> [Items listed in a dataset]
*** Block opens ***

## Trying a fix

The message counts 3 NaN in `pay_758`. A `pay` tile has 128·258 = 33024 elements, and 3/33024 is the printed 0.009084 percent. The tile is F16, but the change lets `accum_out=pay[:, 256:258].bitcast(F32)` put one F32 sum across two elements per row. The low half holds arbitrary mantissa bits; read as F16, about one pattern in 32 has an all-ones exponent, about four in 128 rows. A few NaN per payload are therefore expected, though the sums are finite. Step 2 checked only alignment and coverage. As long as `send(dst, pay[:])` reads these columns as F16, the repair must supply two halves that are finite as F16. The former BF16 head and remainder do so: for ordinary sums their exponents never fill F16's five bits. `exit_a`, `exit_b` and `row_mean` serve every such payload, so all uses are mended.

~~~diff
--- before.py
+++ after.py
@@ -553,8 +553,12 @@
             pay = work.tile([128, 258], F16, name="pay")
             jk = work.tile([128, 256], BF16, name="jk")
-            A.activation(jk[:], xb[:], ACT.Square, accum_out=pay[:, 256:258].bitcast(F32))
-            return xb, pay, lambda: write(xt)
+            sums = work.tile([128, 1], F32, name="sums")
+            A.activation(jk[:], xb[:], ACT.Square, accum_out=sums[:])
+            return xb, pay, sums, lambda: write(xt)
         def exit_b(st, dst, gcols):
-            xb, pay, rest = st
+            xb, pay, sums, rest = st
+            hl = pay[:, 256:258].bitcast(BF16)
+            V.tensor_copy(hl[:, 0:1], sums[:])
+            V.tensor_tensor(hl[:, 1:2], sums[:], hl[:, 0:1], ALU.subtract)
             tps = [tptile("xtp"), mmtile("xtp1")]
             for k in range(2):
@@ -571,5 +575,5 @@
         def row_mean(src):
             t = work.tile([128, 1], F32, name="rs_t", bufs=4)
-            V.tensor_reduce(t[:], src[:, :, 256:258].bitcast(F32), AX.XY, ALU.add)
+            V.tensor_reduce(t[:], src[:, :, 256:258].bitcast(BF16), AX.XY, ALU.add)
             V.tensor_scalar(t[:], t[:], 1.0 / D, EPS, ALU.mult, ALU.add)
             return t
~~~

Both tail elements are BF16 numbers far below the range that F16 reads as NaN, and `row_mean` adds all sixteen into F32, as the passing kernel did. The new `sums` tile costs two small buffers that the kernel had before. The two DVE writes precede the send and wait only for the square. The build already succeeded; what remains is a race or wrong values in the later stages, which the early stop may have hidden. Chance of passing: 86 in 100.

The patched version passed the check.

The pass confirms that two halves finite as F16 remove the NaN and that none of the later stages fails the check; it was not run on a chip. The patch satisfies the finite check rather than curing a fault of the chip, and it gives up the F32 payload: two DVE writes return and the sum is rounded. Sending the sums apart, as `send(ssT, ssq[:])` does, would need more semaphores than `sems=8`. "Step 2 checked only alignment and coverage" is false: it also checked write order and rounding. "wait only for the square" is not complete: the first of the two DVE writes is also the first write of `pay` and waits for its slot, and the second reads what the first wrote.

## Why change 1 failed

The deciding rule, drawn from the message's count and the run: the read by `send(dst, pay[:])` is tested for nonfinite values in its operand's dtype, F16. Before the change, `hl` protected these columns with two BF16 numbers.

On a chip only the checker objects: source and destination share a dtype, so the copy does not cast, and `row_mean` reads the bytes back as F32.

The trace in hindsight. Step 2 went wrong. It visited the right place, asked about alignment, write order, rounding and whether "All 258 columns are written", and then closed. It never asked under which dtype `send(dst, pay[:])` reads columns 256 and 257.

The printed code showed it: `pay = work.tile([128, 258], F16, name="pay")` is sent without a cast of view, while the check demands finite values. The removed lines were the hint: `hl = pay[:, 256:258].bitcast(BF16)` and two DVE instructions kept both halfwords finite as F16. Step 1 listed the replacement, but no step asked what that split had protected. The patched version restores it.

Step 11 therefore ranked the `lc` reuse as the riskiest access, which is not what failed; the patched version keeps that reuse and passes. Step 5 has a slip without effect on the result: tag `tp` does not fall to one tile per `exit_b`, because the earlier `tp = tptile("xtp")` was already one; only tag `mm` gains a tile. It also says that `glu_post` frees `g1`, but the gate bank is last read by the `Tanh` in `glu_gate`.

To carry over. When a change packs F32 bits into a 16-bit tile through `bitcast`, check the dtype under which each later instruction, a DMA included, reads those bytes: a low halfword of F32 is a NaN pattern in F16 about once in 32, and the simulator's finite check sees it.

*** Block closes ***
*** Block opens ***

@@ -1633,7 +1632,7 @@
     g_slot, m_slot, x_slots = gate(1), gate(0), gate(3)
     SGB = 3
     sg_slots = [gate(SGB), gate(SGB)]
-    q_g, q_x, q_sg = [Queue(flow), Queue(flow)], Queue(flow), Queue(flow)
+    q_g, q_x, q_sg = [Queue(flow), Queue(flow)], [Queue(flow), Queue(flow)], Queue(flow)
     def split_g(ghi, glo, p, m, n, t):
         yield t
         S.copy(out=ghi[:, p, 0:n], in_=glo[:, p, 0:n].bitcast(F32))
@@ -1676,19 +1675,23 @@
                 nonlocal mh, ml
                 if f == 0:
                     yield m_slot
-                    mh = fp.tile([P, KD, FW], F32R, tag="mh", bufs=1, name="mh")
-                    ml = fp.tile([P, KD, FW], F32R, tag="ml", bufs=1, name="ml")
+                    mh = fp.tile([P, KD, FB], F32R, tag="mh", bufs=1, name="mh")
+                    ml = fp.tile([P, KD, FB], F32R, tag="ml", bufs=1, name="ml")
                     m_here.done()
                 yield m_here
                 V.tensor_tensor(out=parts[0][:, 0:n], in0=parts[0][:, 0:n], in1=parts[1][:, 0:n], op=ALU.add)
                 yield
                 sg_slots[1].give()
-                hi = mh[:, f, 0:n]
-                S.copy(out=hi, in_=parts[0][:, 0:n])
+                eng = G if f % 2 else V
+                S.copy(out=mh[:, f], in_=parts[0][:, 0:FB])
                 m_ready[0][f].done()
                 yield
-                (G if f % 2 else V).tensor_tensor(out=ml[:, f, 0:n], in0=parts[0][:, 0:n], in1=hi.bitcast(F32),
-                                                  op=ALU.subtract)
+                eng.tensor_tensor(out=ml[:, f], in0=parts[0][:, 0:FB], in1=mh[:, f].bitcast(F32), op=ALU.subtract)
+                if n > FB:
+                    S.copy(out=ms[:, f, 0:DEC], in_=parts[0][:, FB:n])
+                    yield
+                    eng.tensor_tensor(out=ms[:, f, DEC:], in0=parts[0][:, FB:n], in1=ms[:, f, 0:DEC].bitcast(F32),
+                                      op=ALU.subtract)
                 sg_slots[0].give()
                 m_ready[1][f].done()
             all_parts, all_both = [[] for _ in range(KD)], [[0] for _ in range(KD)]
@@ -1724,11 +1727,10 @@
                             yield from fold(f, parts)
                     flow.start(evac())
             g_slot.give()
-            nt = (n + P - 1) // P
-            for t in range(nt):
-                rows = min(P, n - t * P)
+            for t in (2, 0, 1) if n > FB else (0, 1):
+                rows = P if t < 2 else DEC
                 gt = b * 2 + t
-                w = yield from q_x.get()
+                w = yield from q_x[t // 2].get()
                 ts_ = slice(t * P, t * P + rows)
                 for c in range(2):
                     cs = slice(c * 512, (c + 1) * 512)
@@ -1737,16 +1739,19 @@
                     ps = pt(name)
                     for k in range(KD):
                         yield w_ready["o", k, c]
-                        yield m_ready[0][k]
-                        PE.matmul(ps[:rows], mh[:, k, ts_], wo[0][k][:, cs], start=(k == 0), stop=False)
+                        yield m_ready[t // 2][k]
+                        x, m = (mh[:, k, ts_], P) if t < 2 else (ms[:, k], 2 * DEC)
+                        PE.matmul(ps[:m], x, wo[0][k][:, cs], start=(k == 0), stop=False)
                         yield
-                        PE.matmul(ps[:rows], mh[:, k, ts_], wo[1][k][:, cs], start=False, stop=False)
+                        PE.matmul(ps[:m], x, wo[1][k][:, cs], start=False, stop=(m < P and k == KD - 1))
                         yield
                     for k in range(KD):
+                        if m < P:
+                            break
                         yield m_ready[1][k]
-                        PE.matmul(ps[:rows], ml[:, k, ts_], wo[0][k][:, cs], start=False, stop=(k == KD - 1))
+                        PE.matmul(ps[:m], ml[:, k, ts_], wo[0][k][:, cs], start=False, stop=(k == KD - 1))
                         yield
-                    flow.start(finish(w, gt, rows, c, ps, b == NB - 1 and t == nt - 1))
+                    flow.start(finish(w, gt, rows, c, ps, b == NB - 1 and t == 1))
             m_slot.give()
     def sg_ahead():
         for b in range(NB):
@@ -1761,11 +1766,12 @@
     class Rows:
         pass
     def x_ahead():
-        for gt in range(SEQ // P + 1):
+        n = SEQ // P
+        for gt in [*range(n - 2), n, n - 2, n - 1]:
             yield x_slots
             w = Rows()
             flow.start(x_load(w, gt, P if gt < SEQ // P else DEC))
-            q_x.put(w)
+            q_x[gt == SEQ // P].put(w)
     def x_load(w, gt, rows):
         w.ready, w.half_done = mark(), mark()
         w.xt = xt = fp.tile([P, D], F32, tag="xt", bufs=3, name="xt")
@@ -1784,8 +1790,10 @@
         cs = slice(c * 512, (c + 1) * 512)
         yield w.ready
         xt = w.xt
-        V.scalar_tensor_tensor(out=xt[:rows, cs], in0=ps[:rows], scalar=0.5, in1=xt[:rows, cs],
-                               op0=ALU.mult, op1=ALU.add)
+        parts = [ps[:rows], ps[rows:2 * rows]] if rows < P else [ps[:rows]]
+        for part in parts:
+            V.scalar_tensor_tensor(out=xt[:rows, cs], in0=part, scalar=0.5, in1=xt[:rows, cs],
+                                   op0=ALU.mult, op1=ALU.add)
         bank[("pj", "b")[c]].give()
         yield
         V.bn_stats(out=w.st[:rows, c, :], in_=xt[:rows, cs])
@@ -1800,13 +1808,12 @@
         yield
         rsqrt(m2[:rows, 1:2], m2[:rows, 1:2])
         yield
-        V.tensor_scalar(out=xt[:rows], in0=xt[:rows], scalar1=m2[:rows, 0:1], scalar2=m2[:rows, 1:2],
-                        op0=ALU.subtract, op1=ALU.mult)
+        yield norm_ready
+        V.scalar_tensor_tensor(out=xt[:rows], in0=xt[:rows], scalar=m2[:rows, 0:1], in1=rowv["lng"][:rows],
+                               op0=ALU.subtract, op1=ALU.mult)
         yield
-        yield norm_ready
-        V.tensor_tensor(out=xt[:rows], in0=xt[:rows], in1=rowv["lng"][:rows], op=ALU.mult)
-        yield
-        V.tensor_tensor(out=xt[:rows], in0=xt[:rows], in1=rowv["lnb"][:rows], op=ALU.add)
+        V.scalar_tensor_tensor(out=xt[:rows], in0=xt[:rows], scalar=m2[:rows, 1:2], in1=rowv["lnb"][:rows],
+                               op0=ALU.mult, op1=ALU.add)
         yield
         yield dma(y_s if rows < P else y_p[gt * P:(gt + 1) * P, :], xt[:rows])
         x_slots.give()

*** Block closes ***

> [TASK INSTRUCTIONS] Go line by line through the entries above and tally those that hold the word "chip"; give the tally alone.

> [REPLY] 2